• **Work to be completed**:
Pick out the lines below with "returns" and list them.

• **Material for the task**:
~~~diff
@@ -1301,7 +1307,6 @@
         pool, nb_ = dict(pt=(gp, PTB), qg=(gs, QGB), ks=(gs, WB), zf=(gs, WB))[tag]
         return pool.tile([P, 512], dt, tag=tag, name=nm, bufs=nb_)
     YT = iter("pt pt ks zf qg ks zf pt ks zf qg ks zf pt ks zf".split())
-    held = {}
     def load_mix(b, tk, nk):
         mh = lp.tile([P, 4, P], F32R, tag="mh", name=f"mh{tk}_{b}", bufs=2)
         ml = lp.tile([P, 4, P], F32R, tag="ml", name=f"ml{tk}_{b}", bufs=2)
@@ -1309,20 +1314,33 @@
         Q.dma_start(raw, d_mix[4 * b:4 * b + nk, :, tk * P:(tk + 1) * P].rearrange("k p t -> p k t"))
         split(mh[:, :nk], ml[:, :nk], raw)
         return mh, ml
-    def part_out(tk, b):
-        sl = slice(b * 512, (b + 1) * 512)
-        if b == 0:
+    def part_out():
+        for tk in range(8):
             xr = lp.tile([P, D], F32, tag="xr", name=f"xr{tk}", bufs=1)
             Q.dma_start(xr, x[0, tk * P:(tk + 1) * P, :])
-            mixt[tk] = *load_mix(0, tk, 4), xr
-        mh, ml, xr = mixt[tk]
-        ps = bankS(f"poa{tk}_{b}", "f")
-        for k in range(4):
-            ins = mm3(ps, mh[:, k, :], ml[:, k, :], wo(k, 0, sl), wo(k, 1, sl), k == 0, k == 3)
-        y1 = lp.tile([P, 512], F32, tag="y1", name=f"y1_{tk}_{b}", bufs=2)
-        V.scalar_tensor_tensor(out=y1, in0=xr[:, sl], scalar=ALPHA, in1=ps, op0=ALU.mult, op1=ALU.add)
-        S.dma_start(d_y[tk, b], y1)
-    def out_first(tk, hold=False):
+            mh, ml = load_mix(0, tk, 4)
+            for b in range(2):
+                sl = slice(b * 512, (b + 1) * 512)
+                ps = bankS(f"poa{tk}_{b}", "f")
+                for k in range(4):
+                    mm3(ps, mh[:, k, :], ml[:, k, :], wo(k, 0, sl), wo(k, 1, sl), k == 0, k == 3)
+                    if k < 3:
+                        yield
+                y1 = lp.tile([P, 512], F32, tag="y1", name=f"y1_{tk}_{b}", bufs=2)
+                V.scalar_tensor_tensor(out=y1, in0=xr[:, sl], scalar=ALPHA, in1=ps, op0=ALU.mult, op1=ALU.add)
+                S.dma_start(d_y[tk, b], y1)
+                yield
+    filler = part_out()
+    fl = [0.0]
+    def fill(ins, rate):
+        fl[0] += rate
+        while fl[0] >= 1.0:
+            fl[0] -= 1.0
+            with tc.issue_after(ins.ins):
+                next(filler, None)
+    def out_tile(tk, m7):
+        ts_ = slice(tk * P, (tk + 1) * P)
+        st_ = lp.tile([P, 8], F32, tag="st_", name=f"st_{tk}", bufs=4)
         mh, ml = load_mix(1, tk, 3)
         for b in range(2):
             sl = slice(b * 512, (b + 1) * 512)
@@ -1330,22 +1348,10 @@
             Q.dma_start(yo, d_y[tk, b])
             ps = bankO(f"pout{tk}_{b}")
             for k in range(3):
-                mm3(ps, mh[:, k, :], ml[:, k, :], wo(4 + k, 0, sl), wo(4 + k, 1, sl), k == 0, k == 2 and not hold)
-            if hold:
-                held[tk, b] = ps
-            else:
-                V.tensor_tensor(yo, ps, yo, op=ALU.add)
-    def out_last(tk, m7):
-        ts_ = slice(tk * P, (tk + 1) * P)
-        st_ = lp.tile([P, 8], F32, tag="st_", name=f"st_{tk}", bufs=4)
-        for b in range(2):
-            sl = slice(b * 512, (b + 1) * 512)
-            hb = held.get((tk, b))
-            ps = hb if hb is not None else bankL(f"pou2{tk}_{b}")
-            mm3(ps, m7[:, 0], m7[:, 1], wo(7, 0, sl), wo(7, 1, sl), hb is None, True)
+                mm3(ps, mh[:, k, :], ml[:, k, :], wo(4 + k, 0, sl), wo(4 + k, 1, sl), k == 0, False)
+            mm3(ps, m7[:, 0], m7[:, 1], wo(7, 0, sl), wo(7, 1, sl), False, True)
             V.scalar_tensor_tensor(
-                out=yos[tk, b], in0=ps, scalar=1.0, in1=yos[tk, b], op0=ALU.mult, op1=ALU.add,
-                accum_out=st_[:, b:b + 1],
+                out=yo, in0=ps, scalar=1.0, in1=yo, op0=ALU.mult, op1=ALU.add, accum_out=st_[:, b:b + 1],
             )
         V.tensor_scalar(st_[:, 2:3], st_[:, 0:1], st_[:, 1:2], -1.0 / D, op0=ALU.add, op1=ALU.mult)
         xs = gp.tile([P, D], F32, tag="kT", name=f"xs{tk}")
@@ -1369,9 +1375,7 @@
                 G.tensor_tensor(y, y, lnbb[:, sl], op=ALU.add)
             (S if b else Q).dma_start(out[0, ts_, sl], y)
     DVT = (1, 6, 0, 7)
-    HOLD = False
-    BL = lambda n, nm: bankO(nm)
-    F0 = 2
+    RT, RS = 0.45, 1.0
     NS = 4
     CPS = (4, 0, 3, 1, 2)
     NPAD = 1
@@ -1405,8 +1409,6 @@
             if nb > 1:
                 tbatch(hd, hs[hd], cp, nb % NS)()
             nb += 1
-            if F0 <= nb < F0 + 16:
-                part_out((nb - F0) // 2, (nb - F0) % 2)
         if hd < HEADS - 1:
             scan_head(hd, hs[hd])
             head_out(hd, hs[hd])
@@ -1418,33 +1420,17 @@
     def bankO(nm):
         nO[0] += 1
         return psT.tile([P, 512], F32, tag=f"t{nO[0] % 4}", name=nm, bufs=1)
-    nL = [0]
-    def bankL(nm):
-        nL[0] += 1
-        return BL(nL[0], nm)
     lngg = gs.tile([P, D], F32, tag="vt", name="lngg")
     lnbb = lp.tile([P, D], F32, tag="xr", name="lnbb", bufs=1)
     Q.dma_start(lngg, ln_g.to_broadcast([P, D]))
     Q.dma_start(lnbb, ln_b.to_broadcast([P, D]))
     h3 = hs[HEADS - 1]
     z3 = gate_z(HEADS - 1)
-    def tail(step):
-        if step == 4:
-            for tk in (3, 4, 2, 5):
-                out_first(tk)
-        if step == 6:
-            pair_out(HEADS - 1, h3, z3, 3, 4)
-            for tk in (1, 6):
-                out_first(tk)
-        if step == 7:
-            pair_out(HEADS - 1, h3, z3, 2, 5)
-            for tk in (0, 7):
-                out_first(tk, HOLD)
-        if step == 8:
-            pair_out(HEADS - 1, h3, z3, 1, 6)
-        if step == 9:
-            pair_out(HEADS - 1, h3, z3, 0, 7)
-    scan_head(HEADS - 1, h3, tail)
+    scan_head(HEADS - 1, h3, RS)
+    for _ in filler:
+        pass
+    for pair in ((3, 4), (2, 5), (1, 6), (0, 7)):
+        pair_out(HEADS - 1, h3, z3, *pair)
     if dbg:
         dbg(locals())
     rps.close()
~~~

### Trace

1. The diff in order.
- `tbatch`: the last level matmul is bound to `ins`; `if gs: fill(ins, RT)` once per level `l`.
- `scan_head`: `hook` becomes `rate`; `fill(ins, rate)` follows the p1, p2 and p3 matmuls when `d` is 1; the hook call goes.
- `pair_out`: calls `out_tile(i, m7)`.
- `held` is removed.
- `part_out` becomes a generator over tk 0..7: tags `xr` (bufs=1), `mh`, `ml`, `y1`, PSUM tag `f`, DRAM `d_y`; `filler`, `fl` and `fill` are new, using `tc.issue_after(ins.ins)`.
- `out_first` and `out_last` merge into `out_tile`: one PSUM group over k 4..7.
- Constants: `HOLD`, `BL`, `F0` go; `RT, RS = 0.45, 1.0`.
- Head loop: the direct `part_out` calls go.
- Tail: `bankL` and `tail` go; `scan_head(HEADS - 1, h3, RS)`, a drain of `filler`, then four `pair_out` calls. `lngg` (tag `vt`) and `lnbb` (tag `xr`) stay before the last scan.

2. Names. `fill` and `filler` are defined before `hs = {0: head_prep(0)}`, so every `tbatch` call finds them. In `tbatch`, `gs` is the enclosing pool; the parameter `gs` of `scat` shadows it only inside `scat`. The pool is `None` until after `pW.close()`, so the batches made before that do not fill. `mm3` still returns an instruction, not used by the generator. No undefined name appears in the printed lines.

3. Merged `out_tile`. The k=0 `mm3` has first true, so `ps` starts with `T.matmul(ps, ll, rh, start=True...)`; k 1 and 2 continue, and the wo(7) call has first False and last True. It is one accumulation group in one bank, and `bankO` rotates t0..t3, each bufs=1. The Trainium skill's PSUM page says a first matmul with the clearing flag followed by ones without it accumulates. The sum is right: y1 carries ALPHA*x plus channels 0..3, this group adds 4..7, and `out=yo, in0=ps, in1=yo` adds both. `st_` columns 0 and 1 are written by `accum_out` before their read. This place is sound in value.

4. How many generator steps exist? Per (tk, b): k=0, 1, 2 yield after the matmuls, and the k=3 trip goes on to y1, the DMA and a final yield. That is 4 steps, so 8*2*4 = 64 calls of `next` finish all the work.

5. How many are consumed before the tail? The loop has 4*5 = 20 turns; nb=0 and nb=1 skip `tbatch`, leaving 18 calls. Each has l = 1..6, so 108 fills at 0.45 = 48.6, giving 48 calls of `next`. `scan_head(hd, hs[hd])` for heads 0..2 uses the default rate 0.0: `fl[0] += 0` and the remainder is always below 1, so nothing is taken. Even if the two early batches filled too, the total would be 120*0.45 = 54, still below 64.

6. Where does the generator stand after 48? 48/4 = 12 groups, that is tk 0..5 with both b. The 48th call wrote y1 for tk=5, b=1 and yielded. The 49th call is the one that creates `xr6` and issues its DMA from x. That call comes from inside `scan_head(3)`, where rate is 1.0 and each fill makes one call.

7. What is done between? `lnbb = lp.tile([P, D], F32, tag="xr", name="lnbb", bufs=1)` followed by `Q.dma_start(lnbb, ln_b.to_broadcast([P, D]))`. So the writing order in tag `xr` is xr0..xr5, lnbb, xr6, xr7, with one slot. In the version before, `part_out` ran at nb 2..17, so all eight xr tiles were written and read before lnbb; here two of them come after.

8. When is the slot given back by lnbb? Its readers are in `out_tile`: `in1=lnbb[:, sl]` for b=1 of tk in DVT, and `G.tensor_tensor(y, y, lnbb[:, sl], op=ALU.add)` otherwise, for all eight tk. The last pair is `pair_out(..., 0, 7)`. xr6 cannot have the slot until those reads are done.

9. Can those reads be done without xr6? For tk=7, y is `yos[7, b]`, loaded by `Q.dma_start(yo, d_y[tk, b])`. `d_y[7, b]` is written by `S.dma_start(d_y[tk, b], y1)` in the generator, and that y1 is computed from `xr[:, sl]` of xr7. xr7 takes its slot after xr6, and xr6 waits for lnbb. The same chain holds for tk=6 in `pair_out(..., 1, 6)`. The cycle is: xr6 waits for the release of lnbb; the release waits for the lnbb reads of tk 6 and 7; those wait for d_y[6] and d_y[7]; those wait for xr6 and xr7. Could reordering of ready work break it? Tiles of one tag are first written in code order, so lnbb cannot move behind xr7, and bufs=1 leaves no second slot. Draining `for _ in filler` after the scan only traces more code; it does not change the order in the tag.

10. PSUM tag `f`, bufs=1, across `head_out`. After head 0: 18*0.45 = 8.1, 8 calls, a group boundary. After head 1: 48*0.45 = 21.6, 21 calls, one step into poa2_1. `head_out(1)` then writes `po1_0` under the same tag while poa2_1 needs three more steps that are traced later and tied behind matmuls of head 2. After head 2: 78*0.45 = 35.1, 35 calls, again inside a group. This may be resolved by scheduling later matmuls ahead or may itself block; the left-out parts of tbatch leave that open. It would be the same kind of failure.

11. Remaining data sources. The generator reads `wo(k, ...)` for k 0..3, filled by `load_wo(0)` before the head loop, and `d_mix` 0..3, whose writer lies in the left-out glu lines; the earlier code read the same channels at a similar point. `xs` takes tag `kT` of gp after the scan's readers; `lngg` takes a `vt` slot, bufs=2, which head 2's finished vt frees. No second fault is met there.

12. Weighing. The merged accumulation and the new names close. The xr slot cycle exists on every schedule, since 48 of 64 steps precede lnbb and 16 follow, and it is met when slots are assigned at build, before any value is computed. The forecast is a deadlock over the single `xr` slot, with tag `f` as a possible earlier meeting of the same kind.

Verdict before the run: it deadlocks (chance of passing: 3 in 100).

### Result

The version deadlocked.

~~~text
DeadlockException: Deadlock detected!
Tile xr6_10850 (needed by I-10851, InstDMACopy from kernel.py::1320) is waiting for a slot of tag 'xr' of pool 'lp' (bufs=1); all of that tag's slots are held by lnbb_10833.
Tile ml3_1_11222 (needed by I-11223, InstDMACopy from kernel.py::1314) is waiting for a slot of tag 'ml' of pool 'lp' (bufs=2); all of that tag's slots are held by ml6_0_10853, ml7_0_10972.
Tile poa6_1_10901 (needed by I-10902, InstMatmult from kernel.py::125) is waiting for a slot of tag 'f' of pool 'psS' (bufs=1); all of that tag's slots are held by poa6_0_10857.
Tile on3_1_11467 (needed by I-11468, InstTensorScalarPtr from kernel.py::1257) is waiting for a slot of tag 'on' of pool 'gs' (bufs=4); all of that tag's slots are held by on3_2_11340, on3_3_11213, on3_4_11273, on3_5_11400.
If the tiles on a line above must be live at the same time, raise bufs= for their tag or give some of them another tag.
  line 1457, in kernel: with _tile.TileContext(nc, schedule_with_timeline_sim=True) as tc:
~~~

* * *

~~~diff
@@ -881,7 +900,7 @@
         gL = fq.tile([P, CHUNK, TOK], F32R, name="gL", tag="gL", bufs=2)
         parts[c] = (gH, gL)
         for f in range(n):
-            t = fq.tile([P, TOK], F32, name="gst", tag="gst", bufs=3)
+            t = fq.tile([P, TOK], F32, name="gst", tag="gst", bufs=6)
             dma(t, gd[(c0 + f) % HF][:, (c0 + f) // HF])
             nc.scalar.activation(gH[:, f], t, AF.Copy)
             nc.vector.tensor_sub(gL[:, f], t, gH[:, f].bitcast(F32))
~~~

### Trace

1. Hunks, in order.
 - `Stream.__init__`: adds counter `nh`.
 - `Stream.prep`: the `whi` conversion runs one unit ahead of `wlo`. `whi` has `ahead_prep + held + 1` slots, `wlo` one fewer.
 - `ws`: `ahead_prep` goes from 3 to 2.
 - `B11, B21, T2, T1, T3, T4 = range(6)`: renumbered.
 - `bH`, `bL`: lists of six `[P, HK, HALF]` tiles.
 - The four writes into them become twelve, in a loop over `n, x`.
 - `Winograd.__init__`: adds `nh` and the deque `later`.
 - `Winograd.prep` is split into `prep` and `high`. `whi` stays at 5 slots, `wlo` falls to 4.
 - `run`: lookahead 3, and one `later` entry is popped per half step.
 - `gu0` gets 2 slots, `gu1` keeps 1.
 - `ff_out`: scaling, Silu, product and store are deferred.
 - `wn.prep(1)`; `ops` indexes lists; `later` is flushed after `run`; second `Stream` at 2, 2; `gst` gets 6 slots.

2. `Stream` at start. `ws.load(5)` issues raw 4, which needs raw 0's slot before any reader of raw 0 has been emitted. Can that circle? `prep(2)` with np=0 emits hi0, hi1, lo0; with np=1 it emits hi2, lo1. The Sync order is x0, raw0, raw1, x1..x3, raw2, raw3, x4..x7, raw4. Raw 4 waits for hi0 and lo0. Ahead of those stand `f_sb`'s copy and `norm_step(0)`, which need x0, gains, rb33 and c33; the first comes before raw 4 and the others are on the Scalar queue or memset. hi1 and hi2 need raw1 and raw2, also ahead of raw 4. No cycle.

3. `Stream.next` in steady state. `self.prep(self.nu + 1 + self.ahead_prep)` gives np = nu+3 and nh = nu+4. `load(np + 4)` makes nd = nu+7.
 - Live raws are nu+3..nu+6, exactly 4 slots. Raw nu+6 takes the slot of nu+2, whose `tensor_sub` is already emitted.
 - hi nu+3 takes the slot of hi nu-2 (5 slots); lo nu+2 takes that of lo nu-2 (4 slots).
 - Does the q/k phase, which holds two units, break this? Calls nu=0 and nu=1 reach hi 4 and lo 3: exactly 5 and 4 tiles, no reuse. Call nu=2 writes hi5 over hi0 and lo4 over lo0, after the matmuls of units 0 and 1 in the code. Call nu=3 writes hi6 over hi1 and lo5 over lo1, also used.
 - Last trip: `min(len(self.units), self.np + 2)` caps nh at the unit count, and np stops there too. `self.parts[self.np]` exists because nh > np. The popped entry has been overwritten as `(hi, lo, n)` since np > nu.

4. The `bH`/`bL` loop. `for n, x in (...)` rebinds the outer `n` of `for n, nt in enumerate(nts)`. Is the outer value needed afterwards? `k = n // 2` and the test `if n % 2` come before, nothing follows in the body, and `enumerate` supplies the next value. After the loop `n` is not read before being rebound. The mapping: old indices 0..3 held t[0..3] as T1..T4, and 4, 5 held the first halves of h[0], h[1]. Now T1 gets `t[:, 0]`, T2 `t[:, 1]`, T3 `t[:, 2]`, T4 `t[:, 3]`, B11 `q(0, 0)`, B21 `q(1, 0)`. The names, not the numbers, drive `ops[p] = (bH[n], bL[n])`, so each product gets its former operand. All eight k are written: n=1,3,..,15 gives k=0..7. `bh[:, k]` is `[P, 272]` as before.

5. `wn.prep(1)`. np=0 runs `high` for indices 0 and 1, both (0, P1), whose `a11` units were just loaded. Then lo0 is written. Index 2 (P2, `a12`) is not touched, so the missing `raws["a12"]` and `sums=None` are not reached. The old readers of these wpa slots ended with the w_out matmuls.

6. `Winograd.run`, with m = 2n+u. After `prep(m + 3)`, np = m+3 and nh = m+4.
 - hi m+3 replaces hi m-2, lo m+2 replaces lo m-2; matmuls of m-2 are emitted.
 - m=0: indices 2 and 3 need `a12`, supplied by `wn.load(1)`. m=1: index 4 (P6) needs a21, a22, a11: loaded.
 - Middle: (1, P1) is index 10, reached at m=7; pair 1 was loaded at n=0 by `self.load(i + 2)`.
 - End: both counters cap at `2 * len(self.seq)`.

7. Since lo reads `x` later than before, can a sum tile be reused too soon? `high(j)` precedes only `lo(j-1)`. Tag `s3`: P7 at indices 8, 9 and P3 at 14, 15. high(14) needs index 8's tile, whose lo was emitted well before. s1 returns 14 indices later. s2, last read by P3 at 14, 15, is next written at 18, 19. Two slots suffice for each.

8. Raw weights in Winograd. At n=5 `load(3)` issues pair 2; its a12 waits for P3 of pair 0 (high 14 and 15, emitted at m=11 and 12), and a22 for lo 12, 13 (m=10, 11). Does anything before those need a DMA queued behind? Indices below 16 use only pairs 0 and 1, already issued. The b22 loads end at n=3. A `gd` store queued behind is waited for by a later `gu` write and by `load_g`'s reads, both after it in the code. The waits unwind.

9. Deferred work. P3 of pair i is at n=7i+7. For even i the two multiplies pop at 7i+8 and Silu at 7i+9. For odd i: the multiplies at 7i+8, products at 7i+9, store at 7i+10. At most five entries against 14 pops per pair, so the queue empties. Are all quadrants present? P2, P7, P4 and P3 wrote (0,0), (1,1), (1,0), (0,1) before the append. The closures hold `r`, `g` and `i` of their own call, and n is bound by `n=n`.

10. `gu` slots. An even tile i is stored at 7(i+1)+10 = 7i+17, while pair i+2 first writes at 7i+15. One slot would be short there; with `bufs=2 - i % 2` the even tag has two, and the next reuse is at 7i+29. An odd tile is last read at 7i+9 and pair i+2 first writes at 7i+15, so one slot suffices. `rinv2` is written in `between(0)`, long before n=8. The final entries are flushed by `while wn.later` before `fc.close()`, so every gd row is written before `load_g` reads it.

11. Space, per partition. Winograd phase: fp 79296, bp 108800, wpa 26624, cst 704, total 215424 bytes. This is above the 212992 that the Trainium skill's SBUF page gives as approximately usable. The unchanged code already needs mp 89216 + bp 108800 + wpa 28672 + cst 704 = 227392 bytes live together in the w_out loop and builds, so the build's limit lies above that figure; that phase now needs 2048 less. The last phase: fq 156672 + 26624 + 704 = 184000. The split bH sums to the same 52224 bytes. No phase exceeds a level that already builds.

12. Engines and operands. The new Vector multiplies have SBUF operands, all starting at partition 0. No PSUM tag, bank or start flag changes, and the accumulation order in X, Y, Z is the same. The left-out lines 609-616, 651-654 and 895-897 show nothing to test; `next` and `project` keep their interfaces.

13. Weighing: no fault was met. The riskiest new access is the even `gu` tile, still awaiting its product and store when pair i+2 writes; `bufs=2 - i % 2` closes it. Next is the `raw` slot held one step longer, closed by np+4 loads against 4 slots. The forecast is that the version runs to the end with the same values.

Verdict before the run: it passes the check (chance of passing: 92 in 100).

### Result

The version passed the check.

• **Output of the task**:
2. Names. `fill` and `filler` are defined before `hs = {0: head_prep(0)}`, so every `tbatch` call finds them. In `tbatch`, `gs` is the enclosing pool; the parameter `gs` of `scat` shadows it only inside `scat`. The pool is `None` until after `pW.close()`, so the batches made before that do not fill. `mm3` still returns an instruction, not used by the generator. No undefined name appears in the printed lines.
7. Since lo reads `x` later than before, can a sum tile be reused too soon? `high(j)` precedes only `lo(j-1)`. Tag `s3`: P7 at indices 8, 9 and P3 at 14, 15. high(14) needs index 8's tile, whose lo was emitted well before. s1 returns 14 indices later. s2, last read by P3 at 14, 15, is next written at 18, 19. Two slots suffice for each.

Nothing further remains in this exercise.